▸ **Entries supplied**:
:::::

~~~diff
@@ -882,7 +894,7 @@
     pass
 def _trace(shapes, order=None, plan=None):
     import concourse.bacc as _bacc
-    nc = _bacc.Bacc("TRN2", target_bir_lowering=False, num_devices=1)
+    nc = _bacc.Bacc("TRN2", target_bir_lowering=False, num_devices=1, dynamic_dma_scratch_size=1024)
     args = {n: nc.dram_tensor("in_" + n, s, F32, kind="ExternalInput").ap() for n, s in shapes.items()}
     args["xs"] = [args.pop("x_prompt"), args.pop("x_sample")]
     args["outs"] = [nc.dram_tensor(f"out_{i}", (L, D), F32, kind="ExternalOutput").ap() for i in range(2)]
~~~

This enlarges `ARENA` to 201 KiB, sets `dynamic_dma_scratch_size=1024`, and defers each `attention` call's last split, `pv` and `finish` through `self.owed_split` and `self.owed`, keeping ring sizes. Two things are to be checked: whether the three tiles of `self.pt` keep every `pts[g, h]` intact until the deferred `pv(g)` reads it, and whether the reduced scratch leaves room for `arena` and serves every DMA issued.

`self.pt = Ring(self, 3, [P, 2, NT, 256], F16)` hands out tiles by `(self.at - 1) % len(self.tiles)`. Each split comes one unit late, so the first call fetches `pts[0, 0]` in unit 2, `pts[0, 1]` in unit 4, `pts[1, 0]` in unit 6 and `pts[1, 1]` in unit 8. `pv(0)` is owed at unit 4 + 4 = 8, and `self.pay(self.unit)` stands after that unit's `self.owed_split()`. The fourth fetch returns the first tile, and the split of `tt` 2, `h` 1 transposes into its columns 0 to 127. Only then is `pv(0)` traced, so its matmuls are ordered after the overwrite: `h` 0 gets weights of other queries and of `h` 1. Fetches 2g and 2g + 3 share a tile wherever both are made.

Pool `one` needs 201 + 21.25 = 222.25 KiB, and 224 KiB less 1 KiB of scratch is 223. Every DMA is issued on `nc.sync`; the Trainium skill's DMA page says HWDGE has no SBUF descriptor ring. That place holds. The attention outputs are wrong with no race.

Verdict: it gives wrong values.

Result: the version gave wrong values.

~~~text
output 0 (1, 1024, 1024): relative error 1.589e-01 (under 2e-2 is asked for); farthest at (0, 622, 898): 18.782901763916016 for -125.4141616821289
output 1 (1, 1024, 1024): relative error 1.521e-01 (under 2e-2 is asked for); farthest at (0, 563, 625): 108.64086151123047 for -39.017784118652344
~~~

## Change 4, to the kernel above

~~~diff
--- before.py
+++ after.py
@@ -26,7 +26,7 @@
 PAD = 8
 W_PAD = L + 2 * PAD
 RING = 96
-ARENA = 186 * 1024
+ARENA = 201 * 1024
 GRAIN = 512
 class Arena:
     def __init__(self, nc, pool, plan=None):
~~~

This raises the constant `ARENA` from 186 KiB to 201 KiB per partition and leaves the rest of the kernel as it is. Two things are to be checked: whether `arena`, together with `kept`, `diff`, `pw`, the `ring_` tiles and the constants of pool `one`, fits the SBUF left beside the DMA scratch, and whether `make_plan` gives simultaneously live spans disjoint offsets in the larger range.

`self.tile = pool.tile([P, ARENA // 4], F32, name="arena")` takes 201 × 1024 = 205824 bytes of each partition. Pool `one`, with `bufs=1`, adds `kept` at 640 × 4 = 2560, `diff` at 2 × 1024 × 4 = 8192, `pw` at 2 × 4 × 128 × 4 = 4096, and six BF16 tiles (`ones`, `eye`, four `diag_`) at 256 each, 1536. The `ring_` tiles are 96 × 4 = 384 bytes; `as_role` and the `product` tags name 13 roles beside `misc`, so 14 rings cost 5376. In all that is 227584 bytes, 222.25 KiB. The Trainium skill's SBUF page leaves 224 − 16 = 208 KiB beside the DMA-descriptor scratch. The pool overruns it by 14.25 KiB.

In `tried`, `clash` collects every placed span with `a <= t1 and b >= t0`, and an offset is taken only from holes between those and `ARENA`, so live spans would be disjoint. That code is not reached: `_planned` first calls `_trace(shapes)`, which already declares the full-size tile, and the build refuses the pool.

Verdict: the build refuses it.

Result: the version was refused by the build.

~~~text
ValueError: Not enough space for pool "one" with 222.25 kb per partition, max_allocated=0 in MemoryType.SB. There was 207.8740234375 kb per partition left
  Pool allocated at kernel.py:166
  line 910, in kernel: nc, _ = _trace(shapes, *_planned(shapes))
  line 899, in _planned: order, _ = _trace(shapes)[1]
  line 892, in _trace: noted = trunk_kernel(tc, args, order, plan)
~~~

:::::

▸ **Problem details**: Would you filter the records and copy each line that contains the word "values"?

▸ **Result below**:
Verdict: it gives wrong values.
Result: the version gave wrong values.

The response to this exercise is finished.